> Task instructions
Go through the records and give the number of lines that include "follows", with nothing else.
* * *
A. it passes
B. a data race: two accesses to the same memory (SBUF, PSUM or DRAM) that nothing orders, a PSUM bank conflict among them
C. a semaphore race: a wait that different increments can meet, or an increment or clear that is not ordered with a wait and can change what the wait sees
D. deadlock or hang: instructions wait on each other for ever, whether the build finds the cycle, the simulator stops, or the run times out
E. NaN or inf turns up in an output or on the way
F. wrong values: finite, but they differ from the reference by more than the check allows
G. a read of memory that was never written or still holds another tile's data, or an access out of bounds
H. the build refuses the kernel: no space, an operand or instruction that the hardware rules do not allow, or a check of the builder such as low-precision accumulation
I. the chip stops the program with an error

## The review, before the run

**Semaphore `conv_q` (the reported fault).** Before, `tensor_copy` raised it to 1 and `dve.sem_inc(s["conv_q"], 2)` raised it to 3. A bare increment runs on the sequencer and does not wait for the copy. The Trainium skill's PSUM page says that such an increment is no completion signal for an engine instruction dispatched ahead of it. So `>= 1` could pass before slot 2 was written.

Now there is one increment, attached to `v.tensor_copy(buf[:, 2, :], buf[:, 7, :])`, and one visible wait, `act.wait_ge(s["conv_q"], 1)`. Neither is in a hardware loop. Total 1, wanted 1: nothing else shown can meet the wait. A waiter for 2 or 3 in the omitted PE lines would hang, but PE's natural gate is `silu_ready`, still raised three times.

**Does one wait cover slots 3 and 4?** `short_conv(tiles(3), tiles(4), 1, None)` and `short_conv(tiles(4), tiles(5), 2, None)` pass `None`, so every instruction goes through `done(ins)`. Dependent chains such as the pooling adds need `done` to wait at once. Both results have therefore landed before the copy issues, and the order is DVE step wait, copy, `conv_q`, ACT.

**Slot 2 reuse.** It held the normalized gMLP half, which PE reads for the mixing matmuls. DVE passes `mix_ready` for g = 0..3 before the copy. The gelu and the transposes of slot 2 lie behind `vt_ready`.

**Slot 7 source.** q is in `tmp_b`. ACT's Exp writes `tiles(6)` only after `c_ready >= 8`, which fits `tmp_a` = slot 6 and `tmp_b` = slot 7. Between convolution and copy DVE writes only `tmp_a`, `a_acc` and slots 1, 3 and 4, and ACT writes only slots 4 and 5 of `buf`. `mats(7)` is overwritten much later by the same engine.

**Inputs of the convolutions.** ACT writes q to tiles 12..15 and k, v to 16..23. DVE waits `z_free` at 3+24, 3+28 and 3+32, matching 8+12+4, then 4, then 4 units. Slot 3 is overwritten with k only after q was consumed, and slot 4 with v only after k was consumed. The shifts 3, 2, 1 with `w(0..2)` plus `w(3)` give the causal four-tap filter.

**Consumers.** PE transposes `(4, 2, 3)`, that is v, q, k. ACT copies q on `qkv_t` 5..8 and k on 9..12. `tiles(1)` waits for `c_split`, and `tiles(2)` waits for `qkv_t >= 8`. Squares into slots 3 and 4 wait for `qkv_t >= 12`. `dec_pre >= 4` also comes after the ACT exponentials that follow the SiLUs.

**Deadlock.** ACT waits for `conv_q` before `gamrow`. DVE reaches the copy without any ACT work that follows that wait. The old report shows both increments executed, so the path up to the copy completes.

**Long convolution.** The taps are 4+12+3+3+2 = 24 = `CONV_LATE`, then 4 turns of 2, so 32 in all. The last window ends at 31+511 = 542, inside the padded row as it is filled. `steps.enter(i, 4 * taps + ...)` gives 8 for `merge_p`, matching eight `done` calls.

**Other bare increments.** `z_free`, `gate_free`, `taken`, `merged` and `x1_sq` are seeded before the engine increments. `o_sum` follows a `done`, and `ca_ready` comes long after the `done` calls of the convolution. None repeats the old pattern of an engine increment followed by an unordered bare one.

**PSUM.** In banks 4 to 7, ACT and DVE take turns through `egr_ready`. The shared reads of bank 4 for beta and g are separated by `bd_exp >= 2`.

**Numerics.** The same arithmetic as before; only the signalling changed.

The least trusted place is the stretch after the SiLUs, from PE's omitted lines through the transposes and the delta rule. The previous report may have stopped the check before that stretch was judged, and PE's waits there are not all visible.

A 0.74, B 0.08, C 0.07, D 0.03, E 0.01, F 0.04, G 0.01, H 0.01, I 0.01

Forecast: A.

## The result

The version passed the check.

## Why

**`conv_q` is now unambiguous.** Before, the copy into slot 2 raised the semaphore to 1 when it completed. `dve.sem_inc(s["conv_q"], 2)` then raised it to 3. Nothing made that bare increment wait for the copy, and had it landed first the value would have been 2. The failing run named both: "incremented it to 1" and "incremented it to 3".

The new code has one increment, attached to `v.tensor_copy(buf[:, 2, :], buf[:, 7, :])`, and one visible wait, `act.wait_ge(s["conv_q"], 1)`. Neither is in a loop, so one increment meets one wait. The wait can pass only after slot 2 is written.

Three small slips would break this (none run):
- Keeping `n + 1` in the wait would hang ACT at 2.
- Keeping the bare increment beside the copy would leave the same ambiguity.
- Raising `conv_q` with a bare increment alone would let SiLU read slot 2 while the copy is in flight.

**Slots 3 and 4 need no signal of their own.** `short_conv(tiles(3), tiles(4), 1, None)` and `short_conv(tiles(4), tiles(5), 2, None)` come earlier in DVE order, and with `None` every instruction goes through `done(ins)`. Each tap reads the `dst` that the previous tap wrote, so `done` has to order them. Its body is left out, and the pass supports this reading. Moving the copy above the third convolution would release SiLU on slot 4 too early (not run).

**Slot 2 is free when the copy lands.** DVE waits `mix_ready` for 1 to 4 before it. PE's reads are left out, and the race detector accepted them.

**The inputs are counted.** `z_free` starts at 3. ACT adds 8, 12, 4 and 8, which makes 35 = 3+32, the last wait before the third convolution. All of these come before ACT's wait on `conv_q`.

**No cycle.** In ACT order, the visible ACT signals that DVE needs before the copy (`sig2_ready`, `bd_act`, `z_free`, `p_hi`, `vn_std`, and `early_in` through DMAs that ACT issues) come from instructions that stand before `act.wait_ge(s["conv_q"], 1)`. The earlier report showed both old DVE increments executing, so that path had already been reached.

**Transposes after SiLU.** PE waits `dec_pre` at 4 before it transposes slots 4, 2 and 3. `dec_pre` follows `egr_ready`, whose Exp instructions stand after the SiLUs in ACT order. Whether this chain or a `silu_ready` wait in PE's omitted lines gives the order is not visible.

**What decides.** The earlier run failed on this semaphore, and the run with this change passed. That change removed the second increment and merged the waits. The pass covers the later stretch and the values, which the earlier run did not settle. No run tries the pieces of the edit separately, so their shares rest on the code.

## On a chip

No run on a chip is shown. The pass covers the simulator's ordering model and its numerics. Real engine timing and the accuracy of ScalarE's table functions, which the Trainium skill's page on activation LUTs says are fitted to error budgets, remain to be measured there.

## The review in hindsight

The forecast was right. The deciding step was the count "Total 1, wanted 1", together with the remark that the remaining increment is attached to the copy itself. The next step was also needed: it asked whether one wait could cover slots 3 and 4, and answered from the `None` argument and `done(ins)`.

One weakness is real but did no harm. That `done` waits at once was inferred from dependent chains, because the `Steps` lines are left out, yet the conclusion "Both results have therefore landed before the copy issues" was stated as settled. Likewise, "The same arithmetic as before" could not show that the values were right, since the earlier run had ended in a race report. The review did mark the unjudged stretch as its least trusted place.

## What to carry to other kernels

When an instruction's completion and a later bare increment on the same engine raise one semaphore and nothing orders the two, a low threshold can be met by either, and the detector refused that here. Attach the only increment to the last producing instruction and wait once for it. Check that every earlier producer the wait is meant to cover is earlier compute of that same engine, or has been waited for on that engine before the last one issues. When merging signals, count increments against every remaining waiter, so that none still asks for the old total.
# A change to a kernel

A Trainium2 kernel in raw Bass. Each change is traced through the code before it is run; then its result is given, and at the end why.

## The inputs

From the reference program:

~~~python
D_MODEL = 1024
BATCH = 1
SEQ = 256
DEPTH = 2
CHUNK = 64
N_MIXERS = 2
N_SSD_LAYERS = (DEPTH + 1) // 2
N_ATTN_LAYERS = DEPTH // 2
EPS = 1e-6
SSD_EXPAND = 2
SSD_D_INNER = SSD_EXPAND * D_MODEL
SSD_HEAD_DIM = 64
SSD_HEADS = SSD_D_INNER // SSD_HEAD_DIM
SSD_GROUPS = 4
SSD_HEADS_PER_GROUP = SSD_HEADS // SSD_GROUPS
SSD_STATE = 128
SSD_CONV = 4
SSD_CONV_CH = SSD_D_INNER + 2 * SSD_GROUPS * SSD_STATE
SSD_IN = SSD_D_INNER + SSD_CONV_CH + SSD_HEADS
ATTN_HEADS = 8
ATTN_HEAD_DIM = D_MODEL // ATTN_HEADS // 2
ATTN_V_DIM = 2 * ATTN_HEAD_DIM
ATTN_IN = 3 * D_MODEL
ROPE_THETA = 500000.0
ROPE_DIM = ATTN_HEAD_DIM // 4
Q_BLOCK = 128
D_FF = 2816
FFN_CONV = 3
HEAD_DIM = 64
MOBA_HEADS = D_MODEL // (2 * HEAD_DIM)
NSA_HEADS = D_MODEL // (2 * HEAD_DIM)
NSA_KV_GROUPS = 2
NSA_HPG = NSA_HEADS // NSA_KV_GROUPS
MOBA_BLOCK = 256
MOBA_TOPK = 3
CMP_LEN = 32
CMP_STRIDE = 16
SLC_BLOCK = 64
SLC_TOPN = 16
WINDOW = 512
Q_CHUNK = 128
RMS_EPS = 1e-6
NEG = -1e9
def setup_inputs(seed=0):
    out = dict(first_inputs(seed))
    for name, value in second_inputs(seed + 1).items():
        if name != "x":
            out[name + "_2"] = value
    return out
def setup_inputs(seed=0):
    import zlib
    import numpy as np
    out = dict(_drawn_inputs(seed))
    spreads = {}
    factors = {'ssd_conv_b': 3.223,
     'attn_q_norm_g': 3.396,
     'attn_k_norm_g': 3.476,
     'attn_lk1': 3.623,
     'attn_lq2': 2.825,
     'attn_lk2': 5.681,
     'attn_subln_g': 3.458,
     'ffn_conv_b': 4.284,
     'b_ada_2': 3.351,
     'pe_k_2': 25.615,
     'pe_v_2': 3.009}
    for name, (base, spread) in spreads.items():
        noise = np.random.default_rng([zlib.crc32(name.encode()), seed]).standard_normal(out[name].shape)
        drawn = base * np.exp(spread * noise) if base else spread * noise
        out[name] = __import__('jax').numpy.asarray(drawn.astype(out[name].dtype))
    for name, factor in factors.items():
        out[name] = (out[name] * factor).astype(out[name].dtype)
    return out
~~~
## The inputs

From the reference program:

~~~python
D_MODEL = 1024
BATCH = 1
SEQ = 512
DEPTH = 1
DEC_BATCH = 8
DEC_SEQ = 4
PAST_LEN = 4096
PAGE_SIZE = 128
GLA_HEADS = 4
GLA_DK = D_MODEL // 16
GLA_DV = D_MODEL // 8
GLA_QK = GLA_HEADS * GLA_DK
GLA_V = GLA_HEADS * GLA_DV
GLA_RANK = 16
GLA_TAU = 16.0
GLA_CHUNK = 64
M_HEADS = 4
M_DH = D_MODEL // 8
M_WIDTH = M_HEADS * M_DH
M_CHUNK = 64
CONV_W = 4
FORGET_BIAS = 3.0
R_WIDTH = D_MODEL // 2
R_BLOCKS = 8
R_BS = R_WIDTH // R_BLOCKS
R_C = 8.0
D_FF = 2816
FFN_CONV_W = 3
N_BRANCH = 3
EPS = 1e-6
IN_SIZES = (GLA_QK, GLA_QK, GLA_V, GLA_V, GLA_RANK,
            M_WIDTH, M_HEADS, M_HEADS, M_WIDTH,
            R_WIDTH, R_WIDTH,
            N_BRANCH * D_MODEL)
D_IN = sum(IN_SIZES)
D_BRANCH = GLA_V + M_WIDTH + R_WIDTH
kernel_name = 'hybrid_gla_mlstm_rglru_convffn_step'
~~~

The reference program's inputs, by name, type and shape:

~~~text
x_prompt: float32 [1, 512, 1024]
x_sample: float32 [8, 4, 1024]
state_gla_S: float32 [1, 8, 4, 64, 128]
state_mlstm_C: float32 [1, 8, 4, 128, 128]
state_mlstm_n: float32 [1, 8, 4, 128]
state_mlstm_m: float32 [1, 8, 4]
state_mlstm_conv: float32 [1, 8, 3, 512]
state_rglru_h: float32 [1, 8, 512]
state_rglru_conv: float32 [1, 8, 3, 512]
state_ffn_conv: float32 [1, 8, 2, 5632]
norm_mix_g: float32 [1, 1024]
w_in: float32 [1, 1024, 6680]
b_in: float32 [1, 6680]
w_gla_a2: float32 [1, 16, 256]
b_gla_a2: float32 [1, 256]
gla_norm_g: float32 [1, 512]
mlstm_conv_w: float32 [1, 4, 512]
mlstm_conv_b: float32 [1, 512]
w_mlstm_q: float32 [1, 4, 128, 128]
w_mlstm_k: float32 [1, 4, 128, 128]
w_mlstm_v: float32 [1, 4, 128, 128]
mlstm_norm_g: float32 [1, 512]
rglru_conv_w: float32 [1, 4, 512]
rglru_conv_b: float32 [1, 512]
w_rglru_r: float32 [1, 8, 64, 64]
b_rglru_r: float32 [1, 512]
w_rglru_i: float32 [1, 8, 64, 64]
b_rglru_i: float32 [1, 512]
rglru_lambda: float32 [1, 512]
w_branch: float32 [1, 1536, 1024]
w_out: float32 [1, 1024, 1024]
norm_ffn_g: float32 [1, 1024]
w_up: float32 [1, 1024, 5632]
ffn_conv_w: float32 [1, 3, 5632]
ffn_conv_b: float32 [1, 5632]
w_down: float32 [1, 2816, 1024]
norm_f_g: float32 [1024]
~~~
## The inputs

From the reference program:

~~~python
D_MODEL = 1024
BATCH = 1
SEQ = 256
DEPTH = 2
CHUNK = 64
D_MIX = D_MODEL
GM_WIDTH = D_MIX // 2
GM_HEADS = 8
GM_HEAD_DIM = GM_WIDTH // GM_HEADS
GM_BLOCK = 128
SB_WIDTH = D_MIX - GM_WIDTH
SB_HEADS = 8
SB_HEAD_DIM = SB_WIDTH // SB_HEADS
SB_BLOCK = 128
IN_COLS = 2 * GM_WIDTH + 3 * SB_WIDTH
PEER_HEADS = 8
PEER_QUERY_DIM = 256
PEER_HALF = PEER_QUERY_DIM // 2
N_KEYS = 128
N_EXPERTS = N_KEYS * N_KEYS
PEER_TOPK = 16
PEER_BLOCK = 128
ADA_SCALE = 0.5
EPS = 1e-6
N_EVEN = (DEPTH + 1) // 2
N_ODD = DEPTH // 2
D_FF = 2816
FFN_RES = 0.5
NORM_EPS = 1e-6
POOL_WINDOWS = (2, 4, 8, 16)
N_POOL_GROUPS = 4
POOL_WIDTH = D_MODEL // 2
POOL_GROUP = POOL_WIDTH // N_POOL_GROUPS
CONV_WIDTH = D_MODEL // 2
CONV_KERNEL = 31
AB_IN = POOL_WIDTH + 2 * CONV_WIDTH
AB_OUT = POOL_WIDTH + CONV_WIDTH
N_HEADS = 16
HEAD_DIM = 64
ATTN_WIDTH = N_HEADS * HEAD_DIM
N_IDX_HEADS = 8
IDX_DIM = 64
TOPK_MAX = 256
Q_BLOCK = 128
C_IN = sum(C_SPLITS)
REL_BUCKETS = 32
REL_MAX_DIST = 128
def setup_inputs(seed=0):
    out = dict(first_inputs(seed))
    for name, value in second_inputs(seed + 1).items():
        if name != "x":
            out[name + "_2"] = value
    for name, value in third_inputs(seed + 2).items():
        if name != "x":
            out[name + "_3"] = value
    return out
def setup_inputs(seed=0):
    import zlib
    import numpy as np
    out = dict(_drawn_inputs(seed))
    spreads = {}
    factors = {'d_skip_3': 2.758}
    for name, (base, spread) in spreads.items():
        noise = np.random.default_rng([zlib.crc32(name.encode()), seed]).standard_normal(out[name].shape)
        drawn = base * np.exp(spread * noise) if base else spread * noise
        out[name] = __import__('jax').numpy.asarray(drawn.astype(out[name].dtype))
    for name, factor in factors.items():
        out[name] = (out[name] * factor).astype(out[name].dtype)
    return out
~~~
* * *
> Solution below
3